• [YOUR GOAL] Copy the entries exactly, through the "T[i + 3] = front(i + 3)" line.

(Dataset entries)
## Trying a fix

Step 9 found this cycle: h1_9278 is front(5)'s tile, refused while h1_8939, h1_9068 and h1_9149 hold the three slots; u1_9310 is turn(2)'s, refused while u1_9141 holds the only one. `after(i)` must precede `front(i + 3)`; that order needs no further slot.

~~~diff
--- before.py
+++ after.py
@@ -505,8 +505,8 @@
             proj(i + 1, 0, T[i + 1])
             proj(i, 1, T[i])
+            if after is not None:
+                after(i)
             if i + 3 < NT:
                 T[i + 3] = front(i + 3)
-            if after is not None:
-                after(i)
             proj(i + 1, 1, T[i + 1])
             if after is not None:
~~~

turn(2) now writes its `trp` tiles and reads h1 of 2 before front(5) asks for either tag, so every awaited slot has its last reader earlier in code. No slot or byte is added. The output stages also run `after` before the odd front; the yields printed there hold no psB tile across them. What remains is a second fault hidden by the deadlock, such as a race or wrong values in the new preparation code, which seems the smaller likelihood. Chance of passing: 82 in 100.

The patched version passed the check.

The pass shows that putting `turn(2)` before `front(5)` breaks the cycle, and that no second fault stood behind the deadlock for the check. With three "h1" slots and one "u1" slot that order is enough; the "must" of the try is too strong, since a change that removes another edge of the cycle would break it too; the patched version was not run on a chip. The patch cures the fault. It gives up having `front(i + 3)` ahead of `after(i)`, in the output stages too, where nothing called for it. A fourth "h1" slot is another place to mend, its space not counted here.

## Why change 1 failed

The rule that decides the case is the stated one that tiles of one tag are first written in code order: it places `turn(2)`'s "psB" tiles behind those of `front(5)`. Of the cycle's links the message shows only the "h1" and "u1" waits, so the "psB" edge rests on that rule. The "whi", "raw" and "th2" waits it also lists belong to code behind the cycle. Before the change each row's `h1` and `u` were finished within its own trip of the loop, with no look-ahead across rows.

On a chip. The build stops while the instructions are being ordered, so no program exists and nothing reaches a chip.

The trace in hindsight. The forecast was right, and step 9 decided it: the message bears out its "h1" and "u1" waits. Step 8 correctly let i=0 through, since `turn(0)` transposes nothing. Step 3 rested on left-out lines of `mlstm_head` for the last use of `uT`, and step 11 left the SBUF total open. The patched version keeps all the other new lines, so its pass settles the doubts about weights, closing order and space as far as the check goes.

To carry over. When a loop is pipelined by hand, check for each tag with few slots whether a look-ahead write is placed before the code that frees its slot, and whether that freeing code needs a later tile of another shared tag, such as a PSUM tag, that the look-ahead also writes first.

• [WRITTEN SOLUTION]
## Trying a fix

Step 9 found this cycle: h1_9278 is front(5)'s tile, refused while h1_8939, h1_9068 and h1_9149 hold the three slots; u1_9310 is turn(2)'s, refused while u1_9141 holds the only one. `after(i)` must precede `front(i + 3)`; that order needs no further slot.

~~~diff
--- before.py
+++ after.py
@@ -505,8 +505,8 @@
             proj(i + 1, 0, T[i + 1])
             proj(i, 1, T[i])
+            if after is not None:
+                after(i)
             if i + 3 < NT:
                 T[i + 3] = front(i + 3)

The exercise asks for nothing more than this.